### INPUT DATA

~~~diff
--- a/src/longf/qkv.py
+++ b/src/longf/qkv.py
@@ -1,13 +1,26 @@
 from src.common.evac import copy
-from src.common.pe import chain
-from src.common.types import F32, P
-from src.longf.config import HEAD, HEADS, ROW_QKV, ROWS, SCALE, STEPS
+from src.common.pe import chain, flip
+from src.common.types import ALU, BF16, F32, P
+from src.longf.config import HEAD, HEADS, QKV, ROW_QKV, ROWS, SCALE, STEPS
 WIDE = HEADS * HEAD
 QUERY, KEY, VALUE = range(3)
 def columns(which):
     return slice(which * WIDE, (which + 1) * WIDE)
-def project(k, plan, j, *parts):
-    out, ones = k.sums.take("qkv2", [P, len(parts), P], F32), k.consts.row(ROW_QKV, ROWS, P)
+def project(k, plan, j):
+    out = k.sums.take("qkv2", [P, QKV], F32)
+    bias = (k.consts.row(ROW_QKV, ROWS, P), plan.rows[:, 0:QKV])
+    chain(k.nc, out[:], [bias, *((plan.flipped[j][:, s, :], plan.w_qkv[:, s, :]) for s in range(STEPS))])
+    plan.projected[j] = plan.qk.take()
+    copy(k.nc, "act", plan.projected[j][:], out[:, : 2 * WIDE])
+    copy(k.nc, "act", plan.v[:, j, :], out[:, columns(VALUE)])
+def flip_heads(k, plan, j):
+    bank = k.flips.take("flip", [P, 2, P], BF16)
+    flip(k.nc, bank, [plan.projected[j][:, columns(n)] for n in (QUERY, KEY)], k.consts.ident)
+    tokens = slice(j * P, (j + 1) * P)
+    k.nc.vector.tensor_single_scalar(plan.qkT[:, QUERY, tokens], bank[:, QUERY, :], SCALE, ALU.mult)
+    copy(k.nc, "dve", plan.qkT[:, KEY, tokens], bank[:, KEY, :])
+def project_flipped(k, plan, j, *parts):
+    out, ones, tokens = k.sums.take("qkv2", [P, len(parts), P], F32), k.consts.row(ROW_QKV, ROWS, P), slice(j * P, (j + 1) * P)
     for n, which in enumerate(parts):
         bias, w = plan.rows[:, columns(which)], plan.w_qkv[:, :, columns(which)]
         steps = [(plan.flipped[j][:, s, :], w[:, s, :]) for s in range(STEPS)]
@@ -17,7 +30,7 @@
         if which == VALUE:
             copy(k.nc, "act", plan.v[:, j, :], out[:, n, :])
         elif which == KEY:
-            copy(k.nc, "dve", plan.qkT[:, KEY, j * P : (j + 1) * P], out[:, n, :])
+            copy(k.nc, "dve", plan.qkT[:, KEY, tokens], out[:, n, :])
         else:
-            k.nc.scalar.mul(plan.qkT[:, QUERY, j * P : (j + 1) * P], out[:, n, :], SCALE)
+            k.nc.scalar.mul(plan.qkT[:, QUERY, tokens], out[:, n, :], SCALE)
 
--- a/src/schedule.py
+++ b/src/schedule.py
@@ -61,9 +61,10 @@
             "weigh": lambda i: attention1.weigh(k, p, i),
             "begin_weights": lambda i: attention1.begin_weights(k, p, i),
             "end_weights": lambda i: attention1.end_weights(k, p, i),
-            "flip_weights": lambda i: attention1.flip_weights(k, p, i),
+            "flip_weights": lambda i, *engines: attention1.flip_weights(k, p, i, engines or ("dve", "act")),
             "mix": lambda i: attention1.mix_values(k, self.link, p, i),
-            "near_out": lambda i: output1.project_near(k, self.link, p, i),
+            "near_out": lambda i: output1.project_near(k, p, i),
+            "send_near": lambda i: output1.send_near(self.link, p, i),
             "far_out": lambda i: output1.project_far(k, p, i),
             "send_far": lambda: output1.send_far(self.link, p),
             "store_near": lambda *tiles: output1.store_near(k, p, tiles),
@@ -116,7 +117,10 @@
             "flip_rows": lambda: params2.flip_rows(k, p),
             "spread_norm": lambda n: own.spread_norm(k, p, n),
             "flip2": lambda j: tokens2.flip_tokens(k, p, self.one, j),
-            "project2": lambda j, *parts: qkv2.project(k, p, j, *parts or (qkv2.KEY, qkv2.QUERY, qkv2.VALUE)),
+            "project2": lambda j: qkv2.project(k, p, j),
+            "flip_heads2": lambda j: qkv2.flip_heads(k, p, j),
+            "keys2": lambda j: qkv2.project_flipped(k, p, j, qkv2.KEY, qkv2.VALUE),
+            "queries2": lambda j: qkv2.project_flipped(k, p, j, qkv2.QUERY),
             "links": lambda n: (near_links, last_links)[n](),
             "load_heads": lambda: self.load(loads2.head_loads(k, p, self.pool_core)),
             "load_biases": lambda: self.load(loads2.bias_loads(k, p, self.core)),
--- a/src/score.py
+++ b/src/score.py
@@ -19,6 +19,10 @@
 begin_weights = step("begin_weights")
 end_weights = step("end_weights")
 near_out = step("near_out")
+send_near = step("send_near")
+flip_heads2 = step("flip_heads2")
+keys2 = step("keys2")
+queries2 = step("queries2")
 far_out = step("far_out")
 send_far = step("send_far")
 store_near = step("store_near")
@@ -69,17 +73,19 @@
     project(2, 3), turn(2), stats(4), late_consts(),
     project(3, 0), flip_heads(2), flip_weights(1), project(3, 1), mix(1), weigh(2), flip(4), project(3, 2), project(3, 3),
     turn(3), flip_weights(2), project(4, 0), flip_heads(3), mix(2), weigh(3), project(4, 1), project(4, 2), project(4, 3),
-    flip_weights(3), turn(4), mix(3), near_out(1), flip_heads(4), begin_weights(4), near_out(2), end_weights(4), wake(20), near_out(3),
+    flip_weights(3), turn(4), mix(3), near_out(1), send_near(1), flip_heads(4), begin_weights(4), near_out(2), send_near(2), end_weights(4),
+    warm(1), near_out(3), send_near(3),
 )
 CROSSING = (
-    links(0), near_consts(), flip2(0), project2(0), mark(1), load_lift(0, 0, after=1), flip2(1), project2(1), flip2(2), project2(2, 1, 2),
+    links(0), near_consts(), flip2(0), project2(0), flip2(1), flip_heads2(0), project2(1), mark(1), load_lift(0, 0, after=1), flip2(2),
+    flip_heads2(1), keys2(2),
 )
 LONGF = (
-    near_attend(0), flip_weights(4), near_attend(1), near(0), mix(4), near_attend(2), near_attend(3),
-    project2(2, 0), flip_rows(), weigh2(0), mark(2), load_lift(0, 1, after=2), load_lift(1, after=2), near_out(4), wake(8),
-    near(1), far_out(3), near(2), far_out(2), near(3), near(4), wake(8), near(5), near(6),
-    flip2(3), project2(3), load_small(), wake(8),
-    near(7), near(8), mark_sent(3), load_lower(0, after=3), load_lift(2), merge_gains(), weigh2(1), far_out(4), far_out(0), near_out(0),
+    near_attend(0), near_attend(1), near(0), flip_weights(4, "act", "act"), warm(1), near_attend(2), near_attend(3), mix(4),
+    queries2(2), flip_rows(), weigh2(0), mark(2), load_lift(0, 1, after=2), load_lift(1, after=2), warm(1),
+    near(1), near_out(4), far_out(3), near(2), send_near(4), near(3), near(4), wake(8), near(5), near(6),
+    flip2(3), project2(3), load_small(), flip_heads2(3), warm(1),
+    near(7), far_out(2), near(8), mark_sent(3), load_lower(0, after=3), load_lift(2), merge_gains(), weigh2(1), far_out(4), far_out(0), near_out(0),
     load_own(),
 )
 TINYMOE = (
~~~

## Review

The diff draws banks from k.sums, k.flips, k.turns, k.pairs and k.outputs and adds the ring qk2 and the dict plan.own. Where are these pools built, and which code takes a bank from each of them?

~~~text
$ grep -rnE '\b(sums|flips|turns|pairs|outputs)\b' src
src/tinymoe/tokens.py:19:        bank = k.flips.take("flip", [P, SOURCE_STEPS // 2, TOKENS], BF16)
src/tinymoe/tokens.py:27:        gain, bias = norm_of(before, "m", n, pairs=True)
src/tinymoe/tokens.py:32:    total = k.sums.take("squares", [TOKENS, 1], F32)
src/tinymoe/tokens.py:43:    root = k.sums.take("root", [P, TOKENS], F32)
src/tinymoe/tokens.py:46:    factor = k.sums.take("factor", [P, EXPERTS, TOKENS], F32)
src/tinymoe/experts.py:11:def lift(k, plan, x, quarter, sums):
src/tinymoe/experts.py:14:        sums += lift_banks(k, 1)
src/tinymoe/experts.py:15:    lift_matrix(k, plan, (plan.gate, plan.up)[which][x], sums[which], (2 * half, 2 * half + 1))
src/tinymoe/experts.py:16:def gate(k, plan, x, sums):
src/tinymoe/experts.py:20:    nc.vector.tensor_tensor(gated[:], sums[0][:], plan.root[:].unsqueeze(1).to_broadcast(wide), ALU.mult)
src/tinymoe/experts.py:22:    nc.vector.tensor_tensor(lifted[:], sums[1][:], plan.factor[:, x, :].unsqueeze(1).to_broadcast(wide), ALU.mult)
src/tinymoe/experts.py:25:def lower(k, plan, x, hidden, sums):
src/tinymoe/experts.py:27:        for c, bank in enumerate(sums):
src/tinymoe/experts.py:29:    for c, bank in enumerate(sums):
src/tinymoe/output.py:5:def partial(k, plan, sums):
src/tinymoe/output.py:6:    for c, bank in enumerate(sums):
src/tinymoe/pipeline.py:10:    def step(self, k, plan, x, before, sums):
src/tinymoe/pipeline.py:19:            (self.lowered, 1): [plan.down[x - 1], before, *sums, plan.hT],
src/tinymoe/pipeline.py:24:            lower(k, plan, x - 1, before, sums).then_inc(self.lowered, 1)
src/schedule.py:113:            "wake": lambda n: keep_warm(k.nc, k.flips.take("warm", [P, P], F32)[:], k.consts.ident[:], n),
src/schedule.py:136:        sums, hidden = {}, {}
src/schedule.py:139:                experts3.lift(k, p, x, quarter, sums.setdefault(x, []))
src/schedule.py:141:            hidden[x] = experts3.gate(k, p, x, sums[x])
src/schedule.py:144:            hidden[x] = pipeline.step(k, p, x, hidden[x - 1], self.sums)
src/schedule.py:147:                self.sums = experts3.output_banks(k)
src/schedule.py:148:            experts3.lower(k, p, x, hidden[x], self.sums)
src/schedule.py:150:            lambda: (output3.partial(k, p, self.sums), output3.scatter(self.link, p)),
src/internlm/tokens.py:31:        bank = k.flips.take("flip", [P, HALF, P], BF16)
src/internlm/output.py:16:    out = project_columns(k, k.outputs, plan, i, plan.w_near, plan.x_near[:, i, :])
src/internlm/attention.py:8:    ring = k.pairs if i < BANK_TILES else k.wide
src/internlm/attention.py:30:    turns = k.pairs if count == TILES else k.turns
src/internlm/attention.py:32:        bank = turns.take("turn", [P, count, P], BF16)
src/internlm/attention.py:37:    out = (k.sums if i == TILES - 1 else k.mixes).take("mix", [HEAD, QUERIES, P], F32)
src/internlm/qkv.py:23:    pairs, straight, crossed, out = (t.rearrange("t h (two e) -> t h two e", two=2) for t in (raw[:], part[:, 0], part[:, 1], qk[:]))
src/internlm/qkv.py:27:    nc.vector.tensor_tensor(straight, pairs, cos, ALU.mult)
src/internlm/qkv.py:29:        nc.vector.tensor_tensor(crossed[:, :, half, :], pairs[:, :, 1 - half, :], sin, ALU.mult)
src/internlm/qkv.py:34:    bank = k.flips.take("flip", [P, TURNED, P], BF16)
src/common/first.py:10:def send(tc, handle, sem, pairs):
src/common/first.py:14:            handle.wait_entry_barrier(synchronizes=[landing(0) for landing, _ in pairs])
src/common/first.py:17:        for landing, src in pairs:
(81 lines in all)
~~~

######

» **EXERCISE PROMPT**: This task needs one value: the number of lines in the material above that contain the word "straight".

» **EXPECTED OUTPUT**: 2